Only one stretch of the data below is needed. Output the lines from the one with "Verdict before the" up to and including the one with "line 1195, in", exactly as they stand.

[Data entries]
▽
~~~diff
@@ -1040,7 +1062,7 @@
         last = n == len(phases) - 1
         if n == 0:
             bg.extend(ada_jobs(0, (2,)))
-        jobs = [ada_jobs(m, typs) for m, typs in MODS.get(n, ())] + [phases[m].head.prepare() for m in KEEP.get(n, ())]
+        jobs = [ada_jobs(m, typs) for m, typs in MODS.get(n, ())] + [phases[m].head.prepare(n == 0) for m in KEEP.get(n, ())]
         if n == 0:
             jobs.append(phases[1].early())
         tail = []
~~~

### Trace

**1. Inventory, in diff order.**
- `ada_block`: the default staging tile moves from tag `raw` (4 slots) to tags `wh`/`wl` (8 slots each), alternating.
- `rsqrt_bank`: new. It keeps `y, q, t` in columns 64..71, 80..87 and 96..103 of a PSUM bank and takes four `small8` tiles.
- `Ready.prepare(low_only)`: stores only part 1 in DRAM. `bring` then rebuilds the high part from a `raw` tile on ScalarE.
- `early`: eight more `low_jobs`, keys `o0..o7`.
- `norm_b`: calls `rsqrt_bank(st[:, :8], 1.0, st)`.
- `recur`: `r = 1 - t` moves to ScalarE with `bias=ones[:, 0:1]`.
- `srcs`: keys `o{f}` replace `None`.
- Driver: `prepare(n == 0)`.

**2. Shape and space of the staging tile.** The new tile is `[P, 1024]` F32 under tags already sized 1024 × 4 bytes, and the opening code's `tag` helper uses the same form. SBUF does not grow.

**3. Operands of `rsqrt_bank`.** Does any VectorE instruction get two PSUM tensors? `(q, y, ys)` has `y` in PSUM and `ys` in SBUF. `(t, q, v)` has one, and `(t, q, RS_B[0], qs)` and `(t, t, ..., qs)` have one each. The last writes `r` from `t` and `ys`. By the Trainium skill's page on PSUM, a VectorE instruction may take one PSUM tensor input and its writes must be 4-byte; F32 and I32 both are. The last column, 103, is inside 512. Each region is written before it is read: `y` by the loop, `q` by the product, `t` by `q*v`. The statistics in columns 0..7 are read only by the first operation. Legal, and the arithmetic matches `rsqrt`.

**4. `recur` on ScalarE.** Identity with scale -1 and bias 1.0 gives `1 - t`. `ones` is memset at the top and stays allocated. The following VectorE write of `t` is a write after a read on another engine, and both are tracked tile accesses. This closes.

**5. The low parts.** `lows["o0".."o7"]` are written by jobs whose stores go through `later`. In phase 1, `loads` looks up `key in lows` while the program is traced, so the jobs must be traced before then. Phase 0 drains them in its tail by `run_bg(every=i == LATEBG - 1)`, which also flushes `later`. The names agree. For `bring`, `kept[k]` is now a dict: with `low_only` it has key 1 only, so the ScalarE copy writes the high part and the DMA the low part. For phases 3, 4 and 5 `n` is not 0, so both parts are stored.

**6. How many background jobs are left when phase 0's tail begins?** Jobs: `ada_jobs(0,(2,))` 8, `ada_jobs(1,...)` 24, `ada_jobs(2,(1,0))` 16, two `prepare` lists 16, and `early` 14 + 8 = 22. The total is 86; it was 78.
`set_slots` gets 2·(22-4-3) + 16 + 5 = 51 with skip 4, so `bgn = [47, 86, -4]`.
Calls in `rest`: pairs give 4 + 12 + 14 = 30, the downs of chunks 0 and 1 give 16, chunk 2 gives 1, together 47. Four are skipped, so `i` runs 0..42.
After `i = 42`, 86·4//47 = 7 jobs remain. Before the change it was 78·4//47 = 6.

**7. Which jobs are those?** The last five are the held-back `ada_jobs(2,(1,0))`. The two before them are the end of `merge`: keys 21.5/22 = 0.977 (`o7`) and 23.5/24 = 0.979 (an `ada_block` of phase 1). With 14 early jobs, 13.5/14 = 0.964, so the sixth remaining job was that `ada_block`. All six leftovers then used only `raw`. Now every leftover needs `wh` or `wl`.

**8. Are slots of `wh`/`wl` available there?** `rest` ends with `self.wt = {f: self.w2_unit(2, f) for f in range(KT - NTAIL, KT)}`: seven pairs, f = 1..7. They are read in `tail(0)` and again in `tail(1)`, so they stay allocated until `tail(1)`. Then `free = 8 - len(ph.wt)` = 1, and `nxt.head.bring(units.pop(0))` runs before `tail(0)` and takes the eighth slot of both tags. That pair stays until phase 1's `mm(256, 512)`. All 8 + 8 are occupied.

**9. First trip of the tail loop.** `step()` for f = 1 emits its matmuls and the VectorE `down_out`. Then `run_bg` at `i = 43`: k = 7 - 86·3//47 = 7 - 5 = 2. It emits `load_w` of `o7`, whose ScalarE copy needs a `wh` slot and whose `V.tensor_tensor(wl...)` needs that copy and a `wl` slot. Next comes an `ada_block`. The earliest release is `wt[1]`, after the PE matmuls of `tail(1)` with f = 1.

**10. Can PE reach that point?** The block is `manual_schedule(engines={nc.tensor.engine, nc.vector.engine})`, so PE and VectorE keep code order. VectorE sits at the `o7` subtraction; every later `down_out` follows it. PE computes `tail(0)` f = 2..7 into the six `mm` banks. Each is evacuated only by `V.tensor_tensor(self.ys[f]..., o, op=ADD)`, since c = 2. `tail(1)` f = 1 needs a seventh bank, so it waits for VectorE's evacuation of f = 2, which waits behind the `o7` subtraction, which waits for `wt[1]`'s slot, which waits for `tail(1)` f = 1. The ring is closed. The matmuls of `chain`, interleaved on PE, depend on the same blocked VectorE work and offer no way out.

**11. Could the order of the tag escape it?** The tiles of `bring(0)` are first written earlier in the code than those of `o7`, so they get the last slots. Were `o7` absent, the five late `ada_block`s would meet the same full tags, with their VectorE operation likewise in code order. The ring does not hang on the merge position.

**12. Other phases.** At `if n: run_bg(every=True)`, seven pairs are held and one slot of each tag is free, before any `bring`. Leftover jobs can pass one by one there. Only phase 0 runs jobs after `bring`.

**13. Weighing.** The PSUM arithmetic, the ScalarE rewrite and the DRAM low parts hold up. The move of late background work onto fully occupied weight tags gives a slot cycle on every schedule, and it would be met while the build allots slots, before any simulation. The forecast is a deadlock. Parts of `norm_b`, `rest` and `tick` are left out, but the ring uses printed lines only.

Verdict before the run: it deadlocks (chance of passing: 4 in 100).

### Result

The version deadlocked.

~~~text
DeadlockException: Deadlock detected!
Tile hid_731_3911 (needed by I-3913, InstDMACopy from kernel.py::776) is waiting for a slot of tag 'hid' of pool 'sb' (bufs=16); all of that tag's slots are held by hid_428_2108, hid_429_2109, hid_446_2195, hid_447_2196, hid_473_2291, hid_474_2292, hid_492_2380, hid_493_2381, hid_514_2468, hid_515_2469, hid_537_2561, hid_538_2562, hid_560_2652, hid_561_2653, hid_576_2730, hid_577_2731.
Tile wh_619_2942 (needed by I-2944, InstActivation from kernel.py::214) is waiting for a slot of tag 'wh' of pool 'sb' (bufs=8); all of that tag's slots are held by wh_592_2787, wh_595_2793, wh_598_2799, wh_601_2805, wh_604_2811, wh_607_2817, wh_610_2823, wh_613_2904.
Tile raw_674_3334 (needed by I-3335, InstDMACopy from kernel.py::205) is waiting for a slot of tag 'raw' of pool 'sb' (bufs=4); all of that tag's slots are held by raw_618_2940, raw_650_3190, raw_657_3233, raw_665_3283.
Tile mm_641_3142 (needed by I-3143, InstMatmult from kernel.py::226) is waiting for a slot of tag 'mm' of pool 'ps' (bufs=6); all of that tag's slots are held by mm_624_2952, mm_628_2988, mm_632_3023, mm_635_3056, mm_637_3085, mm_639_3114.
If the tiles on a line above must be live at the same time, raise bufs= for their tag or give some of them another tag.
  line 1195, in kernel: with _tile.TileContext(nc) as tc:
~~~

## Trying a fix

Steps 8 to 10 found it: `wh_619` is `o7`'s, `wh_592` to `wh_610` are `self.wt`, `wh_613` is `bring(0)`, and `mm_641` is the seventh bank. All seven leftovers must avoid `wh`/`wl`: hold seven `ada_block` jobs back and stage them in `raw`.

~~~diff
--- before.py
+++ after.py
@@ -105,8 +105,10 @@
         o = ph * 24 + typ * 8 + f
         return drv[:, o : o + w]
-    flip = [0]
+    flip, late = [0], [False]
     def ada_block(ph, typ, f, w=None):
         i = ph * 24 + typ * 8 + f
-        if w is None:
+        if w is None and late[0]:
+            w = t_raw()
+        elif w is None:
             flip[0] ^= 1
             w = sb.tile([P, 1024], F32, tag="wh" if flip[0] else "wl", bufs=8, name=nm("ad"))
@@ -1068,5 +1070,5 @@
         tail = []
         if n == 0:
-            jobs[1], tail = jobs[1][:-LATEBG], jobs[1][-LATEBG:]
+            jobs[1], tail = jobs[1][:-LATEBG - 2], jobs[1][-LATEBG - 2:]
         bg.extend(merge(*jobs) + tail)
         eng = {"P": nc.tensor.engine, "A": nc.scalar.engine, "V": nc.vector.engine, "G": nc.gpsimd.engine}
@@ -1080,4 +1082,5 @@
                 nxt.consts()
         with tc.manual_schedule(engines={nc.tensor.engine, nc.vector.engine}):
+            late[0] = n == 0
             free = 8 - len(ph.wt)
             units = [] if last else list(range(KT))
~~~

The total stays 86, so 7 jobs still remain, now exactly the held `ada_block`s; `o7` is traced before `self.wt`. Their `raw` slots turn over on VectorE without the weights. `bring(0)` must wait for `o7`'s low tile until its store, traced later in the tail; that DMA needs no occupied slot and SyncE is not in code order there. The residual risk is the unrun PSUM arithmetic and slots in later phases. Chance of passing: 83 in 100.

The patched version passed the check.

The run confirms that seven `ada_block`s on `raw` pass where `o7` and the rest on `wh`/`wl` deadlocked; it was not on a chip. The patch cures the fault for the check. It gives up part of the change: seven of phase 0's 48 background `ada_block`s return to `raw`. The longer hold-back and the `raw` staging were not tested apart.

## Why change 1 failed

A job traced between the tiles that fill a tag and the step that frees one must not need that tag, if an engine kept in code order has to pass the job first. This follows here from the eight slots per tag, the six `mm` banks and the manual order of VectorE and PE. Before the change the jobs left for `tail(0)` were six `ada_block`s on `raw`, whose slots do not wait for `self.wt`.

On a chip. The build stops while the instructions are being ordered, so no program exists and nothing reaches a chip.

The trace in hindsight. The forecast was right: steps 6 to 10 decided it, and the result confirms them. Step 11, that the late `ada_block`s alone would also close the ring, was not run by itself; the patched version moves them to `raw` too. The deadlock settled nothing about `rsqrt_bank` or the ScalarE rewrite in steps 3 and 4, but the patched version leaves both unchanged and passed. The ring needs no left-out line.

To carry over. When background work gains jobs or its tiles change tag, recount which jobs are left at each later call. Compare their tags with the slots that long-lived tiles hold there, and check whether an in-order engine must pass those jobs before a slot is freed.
△
■ Result for this exercise
Verdict before the run: it deadlocks (chance of passing: 4 in 100).

### Result

The version deadlocked.

~~~text
DeadlockException: Deadlock detected!
Tile hid_731_3911 (needed by I-3913, InstDMACopy from kernel.py::776) is waiting for a slot of tag 'hid' of pool 'sb' (bufs=16); all of that tag's slots are held by hid_428_2108, hid_429_2109, hid_446_2195, hid_447_2196, hid_473_2291, hid_474_2292, hid_492_2380, hid_493_2381, hid_514_2468, hid_515_2469, hid_537_2561, hid_538_2562, hid_560_2652, hid_561_2653, hid_576_2730, hid_577_2731.
Tile wh_619_2942 (needed by I-2944, InstActivation from kernel.py::214) is waiting for a slot of tag 'wh' of pool 'sb' (bufs=8); all of that tag's slots are held by wh_592_2787, wh_595_2793, wh_598_2799, wh_601_2805, wh_604_2811, wh_607_2817, wh_610_2823, wh_613_2904.
Tile raw_674_3334 (needed by I-3335, InstDMACopy from kernel.py::205) is waiting for a slot of tag 'raw' of pool 'sb' (bufs=4); all of that tag's slots are held by raw_618_2940, raw_650_3190, raw_657_3233, raw_665_3283.
Tile mm_641_3142 (needed by I-3143, InstMatmult from kernel.py::226) is waiting for a slot of tag 'mm' of pool 'ps' (bufs=6); all of that tag's slots are held by mm_624_2952, mm_628_2988, mm_632_3023, mm_635_3056, mm_637_3085, mm_639_3114.
If the tiles on a line above must be live at the same time, raise bufs= for their tag or give some of them another tag.
  line 1195, in kernel: with _tile.TileContext(nc) as tc:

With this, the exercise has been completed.